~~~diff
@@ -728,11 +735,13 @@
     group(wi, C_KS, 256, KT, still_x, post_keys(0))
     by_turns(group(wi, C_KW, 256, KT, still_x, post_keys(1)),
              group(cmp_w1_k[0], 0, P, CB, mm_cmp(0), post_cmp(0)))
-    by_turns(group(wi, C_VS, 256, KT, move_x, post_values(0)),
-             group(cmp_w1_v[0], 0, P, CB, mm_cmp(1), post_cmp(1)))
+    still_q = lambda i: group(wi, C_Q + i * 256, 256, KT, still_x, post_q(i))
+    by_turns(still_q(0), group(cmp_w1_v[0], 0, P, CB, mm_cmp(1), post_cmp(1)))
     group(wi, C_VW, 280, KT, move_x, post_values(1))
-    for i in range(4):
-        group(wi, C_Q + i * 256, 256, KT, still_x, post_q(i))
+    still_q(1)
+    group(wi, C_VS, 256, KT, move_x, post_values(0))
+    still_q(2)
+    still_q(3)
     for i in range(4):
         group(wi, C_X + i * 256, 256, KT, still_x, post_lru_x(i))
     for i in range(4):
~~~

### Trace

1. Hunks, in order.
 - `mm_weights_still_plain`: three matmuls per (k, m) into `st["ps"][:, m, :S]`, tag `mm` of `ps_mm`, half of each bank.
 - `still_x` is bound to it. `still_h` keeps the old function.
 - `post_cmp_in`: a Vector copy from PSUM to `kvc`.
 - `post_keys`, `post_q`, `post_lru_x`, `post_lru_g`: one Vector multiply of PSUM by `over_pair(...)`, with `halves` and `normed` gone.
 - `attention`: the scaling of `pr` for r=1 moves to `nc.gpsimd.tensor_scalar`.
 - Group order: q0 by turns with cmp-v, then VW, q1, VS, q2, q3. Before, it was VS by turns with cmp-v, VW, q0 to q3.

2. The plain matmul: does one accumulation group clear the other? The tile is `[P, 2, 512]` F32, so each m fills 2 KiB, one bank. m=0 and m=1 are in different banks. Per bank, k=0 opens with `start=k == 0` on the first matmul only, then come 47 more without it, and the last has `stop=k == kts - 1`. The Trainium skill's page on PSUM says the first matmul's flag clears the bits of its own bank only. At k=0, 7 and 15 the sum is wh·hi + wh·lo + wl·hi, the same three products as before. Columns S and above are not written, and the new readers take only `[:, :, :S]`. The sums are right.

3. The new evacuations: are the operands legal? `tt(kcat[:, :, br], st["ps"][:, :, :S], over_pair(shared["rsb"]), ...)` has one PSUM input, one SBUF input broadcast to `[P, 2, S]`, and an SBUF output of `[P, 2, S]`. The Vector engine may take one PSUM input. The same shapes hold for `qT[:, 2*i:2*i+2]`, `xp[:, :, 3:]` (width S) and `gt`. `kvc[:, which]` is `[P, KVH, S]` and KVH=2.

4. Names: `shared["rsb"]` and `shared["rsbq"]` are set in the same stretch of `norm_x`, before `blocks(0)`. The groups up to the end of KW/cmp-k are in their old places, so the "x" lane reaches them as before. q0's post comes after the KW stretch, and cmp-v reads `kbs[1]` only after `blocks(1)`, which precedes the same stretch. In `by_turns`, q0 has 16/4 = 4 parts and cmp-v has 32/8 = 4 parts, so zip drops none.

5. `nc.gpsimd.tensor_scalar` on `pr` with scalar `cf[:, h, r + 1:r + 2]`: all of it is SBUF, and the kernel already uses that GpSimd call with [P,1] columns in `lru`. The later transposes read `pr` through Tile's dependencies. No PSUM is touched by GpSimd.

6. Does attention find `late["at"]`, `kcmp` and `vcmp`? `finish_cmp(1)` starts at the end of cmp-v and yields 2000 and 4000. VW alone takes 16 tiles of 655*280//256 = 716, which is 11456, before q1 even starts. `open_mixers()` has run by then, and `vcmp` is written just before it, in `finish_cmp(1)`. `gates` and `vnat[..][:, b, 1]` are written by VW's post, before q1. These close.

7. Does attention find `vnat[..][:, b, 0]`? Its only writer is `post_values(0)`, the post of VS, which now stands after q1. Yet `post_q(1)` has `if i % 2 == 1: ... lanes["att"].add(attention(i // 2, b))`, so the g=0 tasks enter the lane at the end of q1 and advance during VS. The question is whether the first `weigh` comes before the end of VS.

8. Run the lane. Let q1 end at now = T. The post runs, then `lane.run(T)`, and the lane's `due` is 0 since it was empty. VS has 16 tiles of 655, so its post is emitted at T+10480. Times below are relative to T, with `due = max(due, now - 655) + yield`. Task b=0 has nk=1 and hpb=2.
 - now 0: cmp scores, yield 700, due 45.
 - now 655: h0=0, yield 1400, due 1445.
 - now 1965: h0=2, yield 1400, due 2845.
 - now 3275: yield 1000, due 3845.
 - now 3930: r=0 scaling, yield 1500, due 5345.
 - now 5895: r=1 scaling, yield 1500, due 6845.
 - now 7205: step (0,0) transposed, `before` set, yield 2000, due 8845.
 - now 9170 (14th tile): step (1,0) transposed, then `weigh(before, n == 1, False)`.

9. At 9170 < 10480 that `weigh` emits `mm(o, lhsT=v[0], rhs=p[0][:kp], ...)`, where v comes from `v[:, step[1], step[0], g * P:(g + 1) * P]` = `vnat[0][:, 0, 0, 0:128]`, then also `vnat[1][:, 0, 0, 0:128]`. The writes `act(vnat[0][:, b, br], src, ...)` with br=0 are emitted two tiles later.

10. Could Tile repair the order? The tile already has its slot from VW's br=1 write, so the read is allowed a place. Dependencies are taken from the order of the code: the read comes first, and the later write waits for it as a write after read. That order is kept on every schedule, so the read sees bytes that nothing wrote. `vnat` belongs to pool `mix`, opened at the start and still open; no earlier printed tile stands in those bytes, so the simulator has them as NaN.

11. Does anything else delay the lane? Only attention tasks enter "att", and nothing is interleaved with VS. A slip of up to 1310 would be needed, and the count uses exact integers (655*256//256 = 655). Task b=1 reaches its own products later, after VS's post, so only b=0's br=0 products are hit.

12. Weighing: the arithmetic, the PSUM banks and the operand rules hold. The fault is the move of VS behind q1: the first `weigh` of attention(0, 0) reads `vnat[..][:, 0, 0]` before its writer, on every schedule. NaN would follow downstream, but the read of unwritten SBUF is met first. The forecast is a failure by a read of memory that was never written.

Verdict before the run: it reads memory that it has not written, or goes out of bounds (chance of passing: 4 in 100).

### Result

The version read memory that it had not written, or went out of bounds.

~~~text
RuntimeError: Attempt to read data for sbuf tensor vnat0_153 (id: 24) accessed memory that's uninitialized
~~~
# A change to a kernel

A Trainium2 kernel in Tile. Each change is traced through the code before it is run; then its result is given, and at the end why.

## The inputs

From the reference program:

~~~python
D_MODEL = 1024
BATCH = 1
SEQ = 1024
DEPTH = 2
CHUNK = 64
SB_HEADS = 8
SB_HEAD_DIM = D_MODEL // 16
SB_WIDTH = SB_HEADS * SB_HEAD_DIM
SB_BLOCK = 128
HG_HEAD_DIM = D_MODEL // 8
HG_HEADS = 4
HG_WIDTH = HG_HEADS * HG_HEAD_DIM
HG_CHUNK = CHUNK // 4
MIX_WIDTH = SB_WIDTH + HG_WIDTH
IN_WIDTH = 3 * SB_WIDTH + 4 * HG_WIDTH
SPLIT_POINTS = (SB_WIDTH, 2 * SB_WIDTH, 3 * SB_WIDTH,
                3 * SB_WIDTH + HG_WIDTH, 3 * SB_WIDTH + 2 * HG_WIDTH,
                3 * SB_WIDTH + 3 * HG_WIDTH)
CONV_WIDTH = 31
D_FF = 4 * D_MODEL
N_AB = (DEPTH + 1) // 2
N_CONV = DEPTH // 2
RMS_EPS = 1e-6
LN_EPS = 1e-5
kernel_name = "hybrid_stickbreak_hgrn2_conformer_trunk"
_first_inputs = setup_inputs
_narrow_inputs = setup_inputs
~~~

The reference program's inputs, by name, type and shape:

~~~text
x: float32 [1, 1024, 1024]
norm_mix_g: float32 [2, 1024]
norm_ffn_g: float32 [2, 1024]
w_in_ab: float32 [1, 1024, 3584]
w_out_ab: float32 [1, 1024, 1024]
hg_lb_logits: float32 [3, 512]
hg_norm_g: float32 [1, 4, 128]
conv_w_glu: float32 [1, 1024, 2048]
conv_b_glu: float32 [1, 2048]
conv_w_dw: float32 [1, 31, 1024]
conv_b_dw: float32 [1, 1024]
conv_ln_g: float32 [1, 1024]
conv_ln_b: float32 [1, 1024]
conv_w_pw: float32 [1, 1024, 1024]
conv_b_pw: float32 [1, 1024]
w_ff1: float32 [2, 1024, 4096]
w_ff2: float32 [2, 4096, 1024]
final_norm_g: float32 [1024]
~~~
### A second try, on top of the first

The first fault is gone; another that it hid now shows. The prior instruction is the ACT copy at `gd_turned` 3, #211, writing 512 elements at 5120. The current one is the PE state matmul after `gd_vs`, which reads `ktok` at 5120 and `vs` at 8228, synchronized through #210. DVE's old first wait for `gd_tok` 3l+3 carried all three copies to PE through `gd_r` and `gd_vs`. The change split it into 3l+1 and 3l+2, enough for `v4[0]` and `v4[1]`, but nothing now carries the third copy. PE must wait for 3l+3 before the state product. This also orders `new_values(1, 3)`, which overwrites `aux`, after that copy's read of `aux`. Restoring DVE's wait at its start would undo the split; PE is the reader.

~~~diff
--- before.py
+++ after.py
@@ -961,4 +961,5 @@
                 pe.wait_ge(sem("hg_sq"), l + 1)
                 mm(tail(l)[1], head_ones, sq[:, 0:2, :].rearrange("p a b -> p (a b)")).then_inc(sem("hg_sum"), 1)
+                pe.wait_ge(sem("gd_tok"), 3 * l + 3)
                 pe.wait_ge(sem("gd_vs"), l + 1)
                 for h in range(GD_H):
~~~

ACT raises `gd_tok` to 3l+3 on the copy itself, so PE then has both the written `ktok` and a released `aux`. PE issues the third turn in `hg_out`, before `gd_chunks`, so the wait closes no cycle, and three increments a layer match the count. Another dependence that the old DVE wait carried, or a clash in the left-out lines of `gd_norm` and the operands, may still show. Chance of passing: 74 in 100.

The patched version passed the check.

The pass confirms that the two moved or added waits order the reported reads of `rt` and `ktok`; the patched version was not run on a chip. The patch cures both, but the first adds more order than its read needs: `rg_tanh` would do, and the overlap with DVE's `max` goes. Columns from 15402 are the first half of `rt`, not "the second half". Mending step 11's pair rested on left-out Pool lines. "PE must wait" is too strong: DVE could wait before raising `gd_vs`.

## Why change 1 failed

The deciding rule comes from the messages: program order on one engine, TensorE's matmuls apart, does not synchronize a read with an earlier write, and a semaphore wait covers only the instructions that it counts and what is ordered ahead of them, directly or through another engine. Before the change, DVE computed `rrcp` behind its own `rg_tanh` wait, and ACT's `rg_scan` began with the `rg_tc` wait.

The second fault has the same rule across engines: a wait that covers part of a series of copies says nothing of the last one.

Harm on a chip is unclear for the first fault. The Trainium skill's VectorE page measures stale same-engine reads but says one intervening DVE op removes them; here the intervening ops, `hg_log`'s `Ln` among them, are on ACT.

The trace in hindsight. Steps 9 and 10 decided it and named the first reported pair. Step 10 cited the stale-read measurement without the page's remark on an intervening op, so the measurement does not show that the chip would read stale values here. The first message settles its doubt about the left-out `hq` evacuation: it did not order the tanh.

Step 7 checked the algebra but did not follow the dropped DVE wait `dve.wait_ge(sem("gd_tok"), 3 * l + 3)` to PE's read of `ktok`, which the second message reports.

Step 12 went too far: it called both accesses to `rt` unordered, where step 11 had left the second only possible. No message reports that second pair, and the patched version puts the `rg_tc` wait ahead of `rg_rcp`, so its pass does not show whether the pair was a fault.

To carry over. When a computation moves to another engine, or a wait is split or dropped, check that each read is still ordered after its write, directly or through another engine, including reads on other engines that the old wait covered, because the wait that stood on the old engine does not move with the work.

------------------------------------------------

> [WORK TO COMPLETE]: Begin at the line that has "the scaling of" in the entries above; stop after the line that has "- Group order: q0". Transcribe exactly those lines and no others.

> [TASK SOLUTION]:
 - `attention`: the scaling of `pr` for r=1 moves to `nc.gpsimd.tensor_scalar`.
 - Group order: q0 by turns with cmp-v, then VW, q1, VS, q2, q3. Before, it was VS by turns with cmp-v, VW, q0 to q3.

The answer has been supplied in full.